* [What to produce] Retype the entries exactly, keeping every line intact.
(Information shown begins)
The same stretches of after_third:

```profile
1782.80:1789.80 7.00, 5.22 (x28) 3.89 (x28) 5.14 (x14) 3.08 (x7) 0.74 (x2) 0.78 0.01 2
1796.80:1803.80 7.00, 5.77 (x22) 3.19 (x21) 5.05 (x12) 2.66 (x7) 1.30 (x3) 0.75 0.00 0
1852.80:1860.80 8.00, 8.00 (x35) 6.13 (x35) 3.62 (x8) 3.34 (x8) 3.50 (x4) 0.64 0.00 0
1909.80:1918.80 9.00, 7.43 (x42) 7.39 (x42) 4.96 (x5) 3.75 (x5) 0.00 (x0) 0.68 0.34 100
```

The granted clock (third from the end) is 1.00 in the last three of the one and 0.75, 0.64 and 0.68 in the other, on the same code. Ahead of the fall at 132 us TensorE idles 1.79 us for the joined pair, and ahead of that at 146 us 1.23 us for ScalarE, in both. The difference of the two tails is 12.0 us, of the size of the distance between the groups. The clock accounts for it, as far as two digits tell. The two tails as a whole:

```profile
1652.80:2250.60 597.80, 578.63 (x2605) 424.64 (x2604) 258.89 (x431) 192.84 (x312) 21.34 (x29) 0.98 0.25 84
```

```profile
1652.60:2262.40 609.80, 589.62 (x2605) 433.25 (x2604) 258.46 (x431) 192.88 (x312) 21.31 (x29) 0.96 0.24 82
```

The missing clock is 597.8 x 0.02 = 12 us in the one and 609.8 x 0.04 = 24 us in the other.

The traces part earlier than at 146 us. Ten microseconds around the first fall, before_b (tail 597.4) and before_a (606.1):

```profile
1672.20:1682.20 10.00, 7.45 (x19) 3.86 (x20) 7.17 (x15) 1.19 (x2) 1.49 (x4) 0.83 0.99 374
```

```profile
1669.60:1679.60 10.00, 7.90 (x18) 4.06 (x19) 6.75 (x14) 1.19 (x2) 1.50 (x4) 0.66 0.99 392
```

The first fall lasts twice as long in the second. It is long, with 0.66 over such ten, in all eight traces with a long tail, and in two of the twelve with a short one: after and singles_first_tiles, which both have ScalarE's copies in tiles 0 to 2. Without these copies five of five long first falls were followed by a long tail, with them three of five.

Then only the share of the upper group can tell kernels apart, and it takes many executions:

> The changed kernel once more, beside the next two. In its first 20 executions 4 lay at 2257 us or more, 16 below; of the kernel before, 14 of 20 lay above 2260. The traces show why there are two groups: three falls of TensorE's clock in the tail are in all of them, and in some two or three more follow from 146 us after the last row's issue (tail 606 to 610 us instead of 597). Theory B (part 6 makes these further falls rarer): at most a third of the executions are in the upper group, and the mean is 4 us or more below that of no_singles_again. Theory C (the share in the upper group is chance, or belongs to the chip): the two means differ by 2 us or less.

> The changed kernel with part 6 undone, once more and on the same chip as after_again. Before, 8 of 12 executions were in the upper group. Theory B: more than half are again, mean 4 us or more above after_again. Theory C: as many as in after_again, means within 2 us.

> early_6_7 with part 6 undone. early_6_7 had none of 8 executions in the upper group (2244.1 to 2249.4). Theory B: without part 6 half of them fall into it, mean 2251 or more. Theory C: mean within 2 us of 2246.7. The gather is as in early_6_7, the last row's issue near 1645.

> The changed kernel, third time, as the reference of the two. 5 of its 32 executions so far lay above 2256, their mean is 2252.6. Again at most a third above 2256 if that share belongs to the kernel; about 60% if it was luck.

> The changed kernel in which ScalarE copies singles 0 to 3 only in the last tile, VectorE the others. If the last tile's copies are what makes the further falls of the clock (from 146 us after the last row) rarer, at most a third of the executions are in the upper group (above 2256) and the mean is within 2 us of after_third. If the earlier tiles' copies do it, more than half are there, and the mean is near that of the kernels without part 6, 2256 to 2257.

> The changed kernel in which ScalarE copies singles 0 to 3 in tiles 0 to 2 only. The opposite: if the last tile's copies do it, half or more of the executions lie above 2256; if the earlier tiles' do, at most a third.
(Information shown ends)
* [Response]
The same stretches of after_third:

```profile
1782.80:1789.80 7.00, 5.22 (x28) 3.89 (x28) 5.14 (x14) 3.08 (x7) 0.74 (x2) 0.78 0.01 2
1796.80:1803.80 7.00, 5.77 (x22) 3.19 (x21) 5.05 (x12) 2.66 (x7) 1.30 (x3) 0.75 0.00 0
1852.80:1860.80 8.00, 8.00 (x35) 6.13 (x35) 3.62 (x8) 3.34 (x8) 3.50 (x4) 0.64 0.00 0
1909.80:1918.80 9.00, 7.43 (x42) 7.39 (x42) 4.96 (x5) 3.75 (x5) 0.00 (x0) 0.68 0.34 100
```

The granted clock (third from the end) is 1.00 in the last three of the one and 0.75, 0.64 and 0.68 in the other, on the same code. Ahead of the fall at 132 us TensorE idles 1.79 us for the joined pair, and ahead of that at 146 us 1.23 us for ScalarE, in both. The difference of the two tails is 12.0 us, of the size of the distance between the groups. The clock accounts for it, as far as two digits tell. The two tails as a whole:

```profile
1652.80:2250.60 597.80, 578.63 (x2605) 424.64 (x2604) 258.89 (x431) 192.84 (x312) 21.34 (x29) 0.98 0.25 84
```

```profile
1652.60:2262.40 609.80, 589.62 (x2605) 433.25 (x2604) 258.46 (x431) 192.88 (x312) 21.31 (x29) 0.96 0.24 82
```

The missing clock is 597.8 x 0.02 = 12 us in the one and 609.8 x 0.04 = 24 us in the other.

The traces part earlier than at 146 us. Ten microseconds around the first fall, before_b (tail 597.4) and before_a (606.1):

```profile
1672.20:1682.20 10.00, 7.45 (x19) 3.86 (x20) 7.17 (x15) 1.19 (x2) 1.49 (x4) 0.83 0.99 374
```

```profile
1669.60:1679.60 10.00, 7.90 (x18) 4.06 (x19) 6.75 (x14) 1.19 (x2) 1.50 (x4) 0.66 0.99 392
```

The first fall lasts twice as long in the second. It is long, with 0.66 over such ten, in all eight traces with a long tail, and in two of the twelve with a short one: after and singles_first_tiles, which both have ScalarE's copies in tiles 0 to 2. Without these copies five of five long first falls were followed by a long tail, with them three of five.

Then only the share of the upper group can tell kernels apart, and it takes many executions:

> The changed kernel once more, beside the next two. In its first 20 executions 4 lay at 2257 us or more, 16 below; of the kernel before, 14 of 20 lay above 2260. The traces show why there are two groups: three falls of TensorE's clock in the tail are in all of them, and in some two or three more follow from 146 us after the last row's issue (tail 606 to 610 us instead of 597). Theory B (part 6 makes these further falls rarer): at most a third of the executions are in the upper group, and the mean is 4 us or more below that of no_singles_again. Theory C (the share in the upper group is chance, or belongs to the chip): the two means differ by 2 us or less.

> The changed kernel with part 6 undone, once more and on the same chip as after_again. Before, 8 of 12 executions were in the upper group. Theory B: more than half are again, mean 4 us or more above after_again. Theory C: as many as in after_again, means within 2 us.

> early_6_7 with part 6 undone. early_6_7 had none of 8 executions in the upper group (2244.1 to 2249.4). Theory B: without part 6 half of them fall into it, mean 2251 or more. Theory C: mean within 2 us of 2246.7. The gather is as in early_6_7, the last row's issue near 1645.

> The changed kernel, third time, as the reference of the two. 5 of its 32 executions so far lay above 2256, their mean is 2252.6. Again at most a third above 2256 if that share belongs to the kernel; about 60% if it was luck.

> The changed kernel in which ScalarE copies singles 0 to 3 only in the last tile, VectorE the others. If the last tile's copies are what makes the further falls of the clock (from 146 us after the last row) rarer, at most a third of the executions are in the upper group (above 2256) and the mean is within 2 us of after_third. If the earlier tiles' copies do it, more than half are there, and the mean is near that of the kernels without part 6, 2256 to 2257.

> The changed kernel in which ScalarE copies singles 0 to 3 in tiles 0 to 2 only. The opposite: if the last tile's copies do it, half or more of the executions lie above 2256; if the earlier tiles' do, at most a third.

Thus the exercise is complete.